* _Your assignment_: Set down the records again, keeping each line exactly as it is.

━━━━━ Data supplied

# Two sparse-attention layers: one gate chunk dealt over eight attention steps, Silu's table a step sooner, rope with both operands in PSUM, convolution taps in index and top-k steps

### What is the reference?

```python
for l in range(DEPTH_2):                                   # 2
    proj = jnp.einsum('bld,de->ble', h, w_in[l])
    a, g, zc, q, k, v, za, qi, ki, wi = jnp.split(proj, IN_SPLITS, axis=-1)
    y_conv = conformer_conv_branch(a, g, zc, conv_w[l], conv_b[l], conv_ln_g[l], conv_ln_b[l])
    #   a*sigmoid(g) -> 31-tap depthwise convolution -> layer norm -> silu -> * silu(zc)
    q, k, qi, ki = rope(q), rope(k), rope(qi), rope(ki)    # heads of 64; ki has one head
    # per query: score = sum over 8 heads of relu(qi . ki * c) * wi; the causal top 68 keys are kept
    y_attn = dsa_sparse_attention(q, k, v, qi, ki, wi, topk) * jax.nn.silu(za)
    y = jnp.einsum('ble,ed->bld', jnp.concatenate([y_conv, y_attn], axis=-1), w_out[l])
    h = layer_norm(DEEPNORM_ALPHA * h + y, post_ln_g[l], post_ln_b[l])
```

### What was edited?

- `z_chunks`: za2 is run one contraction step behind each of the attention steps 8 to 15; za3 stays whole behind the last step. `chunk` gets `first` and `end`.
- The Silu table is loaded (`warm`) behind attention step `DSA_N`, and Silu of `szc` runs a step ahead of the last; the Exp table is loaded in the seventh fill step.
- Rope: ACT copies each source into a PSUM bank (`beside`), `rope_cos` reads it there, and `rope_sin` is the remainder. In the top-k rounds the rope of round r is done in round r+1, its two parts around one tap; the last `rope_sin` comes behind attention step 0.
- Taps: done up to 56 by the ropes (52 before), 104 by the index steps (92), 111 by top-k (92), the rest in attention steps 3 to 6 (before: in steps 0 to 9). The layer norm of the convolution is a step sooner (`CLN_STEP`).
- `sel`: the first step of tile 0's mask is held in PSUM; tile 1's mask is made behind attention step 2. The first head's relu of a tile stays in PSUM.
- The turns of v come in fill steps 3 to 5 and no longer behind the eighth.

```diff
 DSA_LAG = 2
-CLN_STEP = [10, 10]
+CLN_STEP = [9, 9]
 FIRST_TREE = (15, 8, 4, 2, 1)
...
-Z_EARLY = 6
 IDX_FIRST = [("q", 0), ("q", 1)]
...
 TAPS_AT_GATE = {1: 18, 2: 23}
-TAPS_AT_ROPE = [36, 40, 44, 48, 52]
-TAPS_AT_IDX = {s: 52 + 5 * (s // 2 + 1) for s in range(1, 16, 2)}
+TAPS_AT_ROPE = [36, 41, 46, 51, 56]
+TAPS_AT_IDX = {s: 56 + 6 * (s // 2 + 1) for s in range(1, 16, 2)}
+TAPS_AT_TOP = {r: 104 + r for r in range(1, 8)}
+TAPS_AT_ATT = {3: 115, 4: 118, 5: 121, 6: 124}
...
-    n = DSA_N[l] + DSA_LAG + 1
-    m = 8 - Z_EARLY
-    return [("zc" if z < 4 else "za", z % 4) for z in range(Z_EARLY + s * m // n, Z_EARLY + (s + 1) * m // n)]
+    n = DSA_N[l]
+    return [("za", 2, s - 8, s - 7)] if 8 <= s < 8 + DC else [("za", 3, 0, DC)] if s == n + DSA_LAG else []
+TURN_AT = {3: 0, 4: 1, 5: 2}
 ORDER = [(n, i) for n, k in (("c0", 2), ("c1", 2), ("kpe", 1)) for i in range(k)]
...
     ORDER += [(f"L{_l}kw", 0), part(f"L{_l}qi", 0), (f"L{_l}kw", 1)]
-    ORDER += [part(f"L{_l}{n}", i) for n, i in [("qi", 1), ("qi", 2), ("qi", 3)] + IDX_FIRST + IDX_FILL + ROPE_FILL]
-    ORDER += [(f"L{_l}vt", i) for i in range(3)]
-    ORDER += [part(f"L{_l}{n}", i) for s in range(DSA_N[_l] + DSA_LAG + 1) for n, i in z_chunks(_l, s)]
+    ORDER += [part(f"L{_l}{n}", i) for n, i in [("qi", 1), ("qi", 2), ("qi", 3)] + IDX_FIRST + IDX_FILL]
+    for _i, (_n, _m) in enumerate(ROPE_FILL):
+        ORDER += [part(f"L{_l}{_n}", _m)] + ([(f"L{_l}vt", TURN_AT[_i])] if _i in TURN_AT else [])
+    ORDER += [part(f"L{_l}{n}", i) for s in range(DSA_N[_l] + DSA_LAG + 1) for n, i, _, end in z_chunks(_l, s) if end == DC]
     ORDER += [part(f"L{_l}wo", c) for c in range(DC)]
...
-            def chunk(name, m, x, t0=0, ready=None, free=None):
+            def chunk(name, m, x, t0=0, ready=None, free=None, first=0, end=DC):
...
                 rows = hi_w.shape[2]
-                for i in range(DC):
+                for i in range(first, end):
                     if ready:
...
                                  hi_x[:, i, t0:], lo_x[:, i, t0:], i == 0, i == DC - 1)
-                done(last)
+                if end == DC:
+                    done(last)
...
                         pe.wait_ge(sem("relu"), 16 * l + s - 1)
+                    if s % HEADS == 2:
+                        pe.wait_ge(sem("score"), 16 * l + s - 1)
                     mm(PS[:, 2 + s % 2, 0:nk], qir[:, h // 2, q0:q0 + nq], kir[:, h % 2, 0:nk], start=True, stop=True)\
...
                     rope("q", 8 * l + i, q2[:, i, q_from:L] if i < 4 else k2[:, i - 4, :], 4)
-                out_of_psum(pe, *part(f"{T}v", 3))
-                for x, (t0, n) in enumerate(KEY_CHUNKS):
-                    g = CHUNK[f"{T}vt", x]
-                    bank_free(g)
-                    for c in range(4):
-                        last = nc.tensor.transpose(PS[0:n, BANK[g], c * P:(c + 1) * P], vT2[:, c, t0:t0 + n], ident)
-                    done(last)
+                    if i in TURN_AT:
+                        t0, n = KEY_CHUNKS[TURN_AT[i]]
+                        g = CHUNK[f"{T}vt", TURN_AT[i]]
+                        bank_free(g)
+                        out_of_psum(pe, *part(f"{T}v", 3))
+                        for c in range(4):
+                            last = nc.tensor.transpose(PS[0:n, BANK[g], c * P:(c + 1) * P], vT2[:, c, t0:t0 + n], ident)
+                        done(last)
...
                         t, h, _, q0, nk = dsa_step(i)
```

━━━━━━━━━━

* _Your response_:
# Two sparse-attention layers: one gate chunk dealt over eight attention steps, Silu's table a step sooner, rope with both operands in PSUM, convolution taps in index and top-k steps

### What is the reference?

```python
for l in range(DEPTH_2):                                   # 2
    proj = jnp.einsum('bld,de->ble', h, w_in[l])
    a, g, zc, q, k, v, za, qi, ki, wi = jnp.split(proj, IN_SPLITS, axis=-1)
    y_conv = conformer_conv_branch(a, g, zc, conv_w[l], conv_b[l], conv_ln_g[l], conv_ln_b[l])
    #   a*sigmoid(g) -> 31-tap depthwise convolution -> layer norm -> silu -> * silu(zc)
    q, k, qi, ki = rope(q), rope(k), rope(qi), rope(ki)    # heads of 64; ki has one head
    # per query: score = sum over 8 heads of relu(qi . ki * c) * wi; the causal top 68 keys are kept
    y_attn = dsa_sparse_attention(q, k, v, qi, ki, wi, topk) * jax.nn.silu(za)
    y = jnp.einsum('ble,ed->bld', jnp.concatenate([y_conv, y_attn], axis=-1), w_out[l])
    h = layer_norm(DEEPNORM_ALPHA * h + y, post_ln_g[l], post_ln_b[l])
```

### What was edited?

- `z_chunks`: za2 is run one contraction step behind each of the attention steps 8 to 15; za3 stays whole behind the last step. `chunk` gets `first` and `end`.
- The Silu table is loaded (`warm`) behind attention step `DSA_N`, and Silu of `szc` runs a step ahead of the last; the Exp table is loaded in the seventh fill step.
- Rope: ACT copies each source into a PSUM bank (`beside`), `rope_cos` reads it there, and `rope_sin` is the remainder. In the top-k rounds the rope of round r is done in round r+1, its two parts around one tap; the last `rope_sin` comes behind attention step 0.
- Taps: done up to 56 by the ropes (52 before), 104 by the index steps (92), 111 by top-k (92), the rest in attention steps 3 to 6 (before: in steps 0 to 9). The layer norm of the convolution is a step sooner (`CLN_STEP`).
- `sel`: the first step of tile 0's mask is held in PSUM; tile 1's mask is made behind attention step 2. The first head's relu of a tile stays in PSUM.
- The turns of v come in fill steps 3 to 5 and no longer behind the eighth.

```diff
 DSA_LAG = 2
-CLN_STEP = [10, 10]
+CLN_STEP = [9, 9]
 FIRST_TREE = (15, 8, 4, 2, 1)
...
-Z_EARLY = 6
 IDX_FIRST = [("q", 0), ("q", 1)]
...
 TAPS_AT_GATE = {1: 18, 2: 23}
-TAPS_AT_ROPE = [36, 40, 44, 48, 52]
-TAPS_AT_IDX = {s: 52 + 5 * (s // 2 + 1) for s in range(1, 16, 2)}
+TAPS_AT_ROPE = [36, 41, 46, 51, 56]
+TAPS_AT_IDX = {s: 56 + 6 * (s // 2 + 1) for s in range(1, 16, 2)}
+TAPS_AT_TOP = {r: 104 + r for r in range(1, 8)}
+TAPS_AT_ATT = {3: 115, 4: 118, 5: 121, 6: 124}
...
-    n = DSA_N[l] + DSA_LAG + 1
-    m = 8 - Z_EARLY
-    return [("zc" if z < 4 else "za", z % 4) for z in range(Z_EARLY + s * m // n, Z_EARLY + (s + 1) * m // n)]
+    n = DSA_N[l]
+    return [("za", 2, s - 8, s - 7)] if 8 <= s < 8 + DC else [("za", 3, 0, DC)] if s == n + DSA_LAG else []
+TURN_AT = {3: 0, 4: 1, 5: 2}
 ORDER = [(n, i) for n, k in (("c0", 2), ("c1", 2), ("kpe", 1)) for i in range(k)]
...
     ORDER += [(f"L{_l}kw", 0), part(f"L{_l}qi", 0), (f"L{_l}kw", 1)]
-    ORDER += [part(f"L{_l}{n}", i) for n, i in [("qi", 1), ("qi", 2), ("qi", 3)] + IDX_FIRST + IDX_FILL + ROPE_FILL]
-    ORDER += [(f"L{_l}vt", i) for i in range(3)]
-    ORDER += [part(f"L{_l}{n}", i) for s in range(DSA_N[_l] + DSA_LAG + 1) for n, i in z_chunks(_l, s)]
+    ORDER += [part(f"L{_l}{n}", i) for n, i in [("qi", 1), ("qi", 2), ("qi", 3)] + IDX_FIRST + IDX_FILL]
+    for _i, (_n, _m) in enumerate(ROPE_FILL):
+        ORDER += [part(f"L{_l}{_n}", _m)] + ([(f"L{_l}vt", TURN_AT[_i])] if _i in TURN_AT else [])
+    ORDER += [part(f"L{_l}{n}", i) for s in range(DSA_N[_l] + DSA_LAG + 1) for n, i, _, end in z_chunks(_l, s) if end == DC]
     ORDER += [part(f"L{_l}wo", c) for c in range(DC)]
...
-            def chunk(name, m, x, t0=0, ready=None, free=None):
+            def chunk(name, m, x, t0=0, ready=None, free=None, first=0, end=DC):
...
                 rows = hi_w.shape[2]
-                for i in range(DC):
+                for i in range(first, end):
                     if ready:
...
                                  hi_x[:, i, t0:], lo_x[:, i, t0:], i == 0, i == DC - 1)
-                done(last)
+                if end == DC:
+                    done(last)
...
                         pe.wait_ge(sem("relu"), 16 * l + s - 1)
+                    if s % HEADS == 2:
+                        pe.wait_ge(sem("score"), 16 * l + s - 1)
                     mm(PS[:, 2 + s % 2, 0:nk], qir[:, h // 2, q0:q0 + nq], kir[:, h % 2, 0:nk], start=True, stop=True)\
...
                     rope("q", 8 * l + i, q2[:, i, q_from:L] if i < 4 else k2[:, i - 4, :], 4)
-                out_of_psum(pe, *part(f"{T}v", 3))
-                for x, (t0, n) in enumerate(KEY_CHUNKS):
-                    g = CHUNK[f"{T}vt", x]
-                    bank_free(g)
-                    for c in range(4):
-                        last = nc.tensor.transpose(PS[0:n, BANK[g], c * P:(c + 1) * P], vT2[:, c, t0:t0 + n], ident)
-                    done(last)
+                    if i in TURN_AT:
+                        t0, n = KEY_CHUNKS[TURN_AT[i]]
+                        g = CHUNK[f"{T}vt", TURN_AT[i]]
+                        bank_free(g)
+                        out_of_psum(pe, *part(f"{T}v", 3))
+                        for c in range(4):
+                            last = nc.tensor.transpose(PS[0:n, BANK[g], c * P:(c + 1) * P], vT2[:, c, t0:t0 + n], ident)
+                        done(last)
...
                         t, h, _, q0, nk = dsa_step(i)
```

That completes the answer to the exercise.